*** Records for processing Section Begins ***

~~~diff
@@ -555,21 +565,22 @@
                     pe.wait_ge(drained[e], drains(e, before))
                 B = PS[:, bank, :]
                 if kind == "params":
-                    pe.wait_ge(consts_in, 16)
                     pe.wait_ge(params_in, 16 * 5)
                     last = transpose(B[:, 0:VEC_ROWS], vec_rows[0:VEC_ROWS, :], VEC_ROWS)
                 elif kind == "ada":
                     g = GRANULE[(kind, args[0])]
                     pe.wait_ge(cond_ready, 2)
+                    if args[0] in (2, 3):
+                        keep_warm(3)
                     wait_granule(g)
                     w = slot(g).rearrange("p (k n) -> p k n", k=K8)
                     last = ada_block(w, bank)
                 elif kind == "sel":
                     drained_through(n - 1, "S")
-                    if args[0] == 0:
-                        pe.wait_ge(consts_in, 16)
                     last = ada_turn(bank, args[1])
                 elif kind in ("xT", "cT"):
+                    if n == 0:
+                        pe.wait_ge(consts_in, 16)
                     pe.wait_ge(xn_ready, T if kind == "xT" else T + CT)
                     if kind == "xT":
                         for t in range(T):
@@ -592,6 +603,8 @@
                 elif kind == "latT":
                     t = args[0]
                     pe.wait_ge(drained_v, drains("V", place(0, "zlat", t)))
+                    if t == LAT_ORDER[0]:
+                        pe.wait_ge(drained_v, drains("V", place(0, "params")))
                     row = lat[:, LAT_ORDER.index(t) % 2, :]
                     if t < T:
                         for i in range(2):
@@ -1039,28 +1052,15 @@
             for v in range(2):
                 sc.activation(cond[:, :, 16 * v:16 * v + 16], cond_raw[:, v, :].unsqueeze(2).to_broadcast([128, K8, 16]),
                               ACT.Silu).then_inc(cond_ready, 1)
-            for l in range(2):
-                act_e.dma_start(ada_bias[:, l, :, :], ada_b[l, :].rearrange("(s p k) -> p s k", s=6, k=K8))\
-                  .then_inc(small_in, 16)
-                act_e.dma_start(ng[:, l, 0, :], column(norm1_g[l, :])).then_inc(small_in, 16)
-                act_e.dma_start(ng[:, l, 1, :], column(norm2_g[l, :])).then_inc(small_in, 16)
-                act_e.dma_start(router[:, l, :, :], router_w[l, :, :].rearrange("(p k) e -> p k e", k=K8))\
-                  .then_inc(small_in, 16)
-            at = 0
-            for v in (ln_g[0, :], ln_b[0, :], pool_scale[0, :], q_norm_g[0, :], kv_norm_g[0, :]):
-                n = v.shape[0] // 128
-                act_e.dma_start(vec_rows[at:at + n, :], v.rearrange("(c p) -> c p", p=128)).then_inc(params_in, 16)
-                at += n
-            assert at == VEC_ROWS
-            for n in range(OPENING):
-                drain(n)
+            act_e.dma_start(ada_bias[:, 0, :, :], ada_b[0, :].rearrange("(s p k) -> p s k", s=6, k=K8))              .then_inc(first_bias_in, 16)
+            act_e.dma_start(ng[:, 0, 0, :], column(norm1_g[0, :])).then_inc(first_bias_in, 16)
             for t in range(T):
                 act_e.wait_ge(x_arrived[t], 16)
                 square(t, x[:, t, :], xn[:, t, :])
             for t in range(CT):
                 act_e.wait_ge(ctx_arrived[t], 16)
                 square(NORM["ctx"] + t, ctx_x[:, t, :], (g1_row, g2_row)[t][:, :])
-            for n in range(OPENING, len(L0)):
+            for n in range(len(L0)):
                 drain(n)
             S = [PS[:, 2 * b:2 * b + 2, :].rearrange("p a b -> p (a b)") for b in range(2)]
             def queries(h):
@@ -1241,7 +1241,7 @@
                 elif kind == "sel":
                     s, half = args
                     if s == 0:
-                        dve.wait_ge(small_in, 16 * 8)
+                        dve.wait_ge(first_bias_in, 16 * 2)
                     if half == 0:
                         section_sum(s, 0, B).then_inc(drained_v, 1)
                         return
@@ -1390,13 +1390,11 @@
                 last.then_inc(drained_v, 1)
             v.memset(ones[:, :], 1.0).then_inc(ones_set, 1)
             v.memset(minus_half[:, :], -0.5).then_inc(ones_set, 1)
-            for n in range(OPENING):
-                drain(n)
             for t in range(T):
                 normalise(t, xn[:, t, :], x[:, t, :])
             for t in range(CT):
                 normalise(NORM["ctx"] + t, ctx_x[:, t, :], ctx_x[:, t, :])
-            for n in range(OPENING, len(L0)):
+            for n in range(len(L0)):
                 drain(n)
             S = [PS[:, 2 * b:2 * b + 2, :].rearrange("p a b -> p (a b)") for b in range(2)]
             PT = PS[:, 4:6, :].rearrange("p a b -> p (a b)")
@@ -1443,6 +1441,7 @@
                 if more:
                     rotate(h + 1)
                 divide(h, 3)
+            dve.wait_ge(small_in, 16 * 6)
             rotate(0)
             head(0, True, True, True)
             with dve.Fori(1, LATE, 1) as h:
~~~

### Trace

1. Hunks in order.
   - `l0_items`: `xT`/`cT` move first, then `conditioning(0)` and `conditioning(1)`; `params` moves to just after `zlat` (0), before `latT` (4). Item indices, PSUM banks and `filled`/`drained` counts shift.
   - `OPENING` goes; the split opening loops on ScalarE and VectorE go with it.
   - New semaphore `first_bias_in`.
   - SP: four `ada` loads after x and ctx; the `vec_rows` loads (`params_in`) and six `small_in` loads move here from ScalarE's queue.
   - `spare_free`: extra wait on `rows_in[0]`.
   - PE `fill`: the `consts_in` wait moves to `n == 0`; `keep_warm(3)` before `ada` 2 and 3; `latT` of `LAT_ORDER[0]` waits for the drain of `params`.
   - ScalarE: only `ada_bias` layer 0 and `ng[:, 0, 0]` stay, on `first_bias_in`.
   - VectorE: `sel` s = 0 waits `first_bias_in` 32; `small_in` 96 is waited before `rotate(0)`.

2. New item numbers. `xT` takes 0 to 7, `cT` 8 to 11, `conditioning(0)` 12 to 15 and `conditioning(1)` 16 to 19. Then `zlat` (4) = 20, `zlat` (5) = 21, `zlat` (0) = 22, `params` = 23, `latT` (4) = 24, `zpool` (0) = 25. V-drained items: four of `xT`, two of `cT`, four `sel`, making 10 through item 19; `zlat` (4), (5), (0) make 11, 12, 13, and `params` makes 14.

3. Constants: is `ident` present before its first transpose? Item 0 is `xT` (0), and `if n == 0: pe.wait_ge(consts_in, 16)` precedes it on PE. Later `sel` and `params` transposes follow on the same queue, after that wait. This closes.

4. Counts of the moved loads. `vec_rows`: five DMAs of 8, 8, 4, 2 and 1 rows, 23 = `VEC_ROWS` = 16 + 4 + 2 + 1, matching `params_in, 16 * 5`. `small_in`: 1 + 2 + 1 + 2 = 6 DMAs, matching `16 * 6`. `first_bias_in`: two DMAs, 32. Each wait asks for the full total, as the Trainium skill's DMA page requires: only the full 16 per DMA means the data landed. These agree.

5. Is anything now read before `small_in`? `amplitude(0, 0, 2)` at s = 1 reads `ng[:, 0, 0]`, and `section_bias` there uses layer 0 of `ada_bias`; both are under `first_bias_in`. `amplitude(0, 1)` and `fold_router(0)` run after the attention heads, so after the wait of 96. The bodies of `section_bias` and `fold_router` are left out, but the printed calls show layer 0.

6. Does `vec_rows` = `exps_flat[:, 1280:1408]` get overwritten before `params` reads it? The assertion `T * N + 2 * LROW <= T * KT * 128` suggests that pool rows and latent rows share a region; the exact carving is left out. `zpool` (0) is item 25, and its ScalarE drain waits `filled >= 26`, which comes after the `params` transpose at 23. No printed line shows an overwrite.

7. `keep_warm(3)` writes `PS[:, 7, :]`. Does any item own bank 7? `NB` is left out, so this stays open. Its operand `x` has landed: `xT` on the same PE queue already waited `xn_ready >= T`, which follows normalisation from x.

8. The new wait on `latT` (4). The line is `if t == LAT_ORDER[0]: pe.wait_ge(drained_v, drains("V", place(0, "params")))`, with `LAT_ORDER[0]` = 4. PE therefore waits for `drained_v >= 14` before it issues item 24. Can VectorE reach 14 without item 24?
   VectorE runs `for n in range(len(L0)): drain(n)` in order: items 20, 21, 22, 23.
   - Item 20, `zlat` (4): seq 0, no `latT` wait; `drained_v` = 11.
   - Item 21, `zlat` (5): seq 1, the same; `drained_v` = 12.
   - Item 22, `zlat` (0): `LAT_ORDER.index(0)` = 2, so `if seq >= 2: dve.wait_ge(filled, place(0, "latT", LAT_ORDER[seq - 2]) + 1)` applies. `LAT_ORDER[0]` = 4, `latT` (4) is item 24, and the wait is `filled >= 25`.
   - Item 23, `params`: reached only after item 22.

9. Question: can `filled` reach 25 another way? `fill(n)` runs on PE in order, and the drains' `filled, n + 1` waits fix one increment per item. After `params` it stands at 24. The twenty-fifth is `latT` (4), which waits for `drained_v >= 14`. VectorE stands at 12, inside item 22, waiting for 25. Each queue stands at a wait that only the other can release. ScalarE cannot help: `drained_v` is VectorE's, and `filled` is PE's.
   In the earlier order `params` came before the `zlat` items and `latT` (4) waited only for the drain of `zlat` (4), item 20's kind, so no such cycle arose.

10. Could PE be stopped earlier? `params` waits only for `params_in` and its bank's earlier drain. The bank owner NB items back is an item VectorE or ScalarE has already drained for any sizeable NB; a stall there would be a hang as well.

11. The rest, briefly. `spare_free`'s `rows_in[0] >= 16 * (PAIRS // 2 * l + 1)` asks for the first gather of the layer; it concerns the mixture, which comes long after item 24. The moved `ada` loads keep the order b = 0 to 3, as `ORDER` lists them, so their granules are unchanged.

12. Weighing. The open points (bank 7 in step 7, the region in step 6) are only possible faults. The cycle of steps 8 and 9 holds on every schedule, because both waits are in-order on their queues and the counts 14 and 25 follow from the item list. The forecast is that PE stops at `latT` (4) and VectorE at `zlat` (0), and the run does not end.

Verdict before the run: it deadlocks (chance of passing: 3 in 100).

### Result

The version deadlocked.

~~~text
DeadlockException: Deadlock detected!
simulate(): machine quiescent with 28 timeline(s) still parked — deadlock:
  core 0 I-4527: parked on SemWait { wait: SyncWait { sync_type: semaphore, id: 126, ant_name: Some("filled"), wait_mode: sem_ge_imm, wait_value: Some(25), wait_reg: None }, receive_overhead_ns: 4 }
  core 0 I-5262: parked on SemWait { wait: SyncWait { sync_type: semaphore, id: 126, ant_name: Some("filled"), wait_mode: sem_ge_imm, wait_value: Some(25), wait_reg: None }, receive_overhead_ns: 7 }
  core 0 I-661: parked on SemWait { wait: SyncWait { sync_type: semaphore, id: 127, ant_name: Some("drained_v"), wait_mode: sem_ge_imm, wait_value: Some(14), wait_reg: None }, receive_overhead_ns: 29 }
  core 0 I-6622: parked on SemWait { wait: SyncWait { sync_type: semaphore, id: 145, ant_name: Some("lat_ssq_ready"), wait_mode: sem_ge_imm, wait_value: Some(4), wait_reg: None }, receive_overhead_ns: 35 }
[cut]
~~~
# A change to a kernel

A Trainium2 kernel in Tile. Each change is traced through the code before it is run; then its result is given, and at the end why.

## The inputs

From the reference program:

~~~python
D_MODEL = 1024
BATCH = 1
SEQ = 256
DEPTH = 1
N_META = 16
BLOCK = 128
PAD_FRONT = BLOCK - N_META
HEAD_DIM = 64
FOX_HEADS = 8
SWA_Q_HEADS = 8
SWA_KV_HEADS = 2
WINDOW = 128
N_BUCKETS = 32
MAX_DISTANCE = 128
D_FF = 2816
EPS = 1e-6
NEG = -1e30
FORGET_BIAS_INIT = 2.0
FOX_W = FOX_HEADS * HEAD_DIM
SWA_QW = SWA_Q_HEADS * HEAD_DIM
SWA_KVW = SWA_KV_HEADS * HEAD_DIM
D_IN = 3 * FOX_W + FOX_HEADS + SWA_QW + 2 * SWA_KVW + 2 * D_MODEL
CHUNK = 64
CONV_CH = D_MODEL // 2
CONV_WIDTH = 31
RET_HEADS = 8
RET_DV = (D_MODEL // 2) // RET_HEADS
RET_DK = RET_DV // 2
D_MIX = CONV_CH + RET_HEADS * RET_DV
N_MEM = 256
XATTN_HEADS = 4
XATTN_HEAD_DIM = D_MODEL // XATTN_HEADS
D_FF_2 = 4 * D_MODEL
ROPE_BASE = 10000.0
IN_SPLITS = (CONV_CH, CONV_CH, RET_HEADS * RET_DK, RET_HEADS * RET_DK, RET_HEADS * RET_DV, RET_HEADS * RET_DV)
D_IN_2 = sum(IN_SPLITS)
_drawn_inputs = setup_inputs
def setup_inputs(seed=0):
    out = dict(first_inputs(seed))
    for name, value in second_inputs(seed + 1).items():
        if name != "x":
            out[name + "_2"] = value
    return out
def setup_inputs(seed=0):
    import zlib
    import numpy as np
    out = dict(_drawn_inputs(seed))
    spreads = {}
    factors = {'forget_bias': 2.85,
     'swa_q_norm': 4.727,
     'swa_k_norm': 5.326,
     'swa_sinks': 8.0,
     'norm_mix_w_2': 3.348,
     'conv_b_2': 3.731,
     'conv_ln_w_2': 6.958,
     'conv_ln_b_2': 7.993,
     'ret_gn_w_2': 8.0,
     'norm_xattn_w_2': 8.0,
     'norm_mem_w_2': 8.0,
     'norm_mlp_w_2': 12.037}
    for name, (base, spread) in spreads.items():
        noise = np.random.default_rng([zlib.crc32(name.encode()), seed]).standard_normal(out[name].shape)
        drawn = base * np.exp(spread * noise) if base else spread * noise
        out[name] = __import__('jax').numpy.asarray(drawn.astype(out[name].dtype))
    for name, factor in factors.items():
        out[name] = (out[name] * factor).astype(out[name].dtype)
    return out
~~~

*** Records for processing Section Ends ***

### Action item:
Which lines above include the word "already"? Return each one.

### Answer box:
7. `keep_warm(3)` writes `PS[:, 7, :]`. Does any item own bank 7? `NB` is left out, so this stays open. Its operand `x` has landed: `xT` on the same PE queue already waited `xn_ready >= T`, which follows normalisation from x.
10. Could PE be stopped earlier? `params` waits only for `params_in` and its bank's earlier drain. The bank owner NB items back is an item VectorE or ScalarE has already drained for any sizeable NB; a stall there would be a hang as well.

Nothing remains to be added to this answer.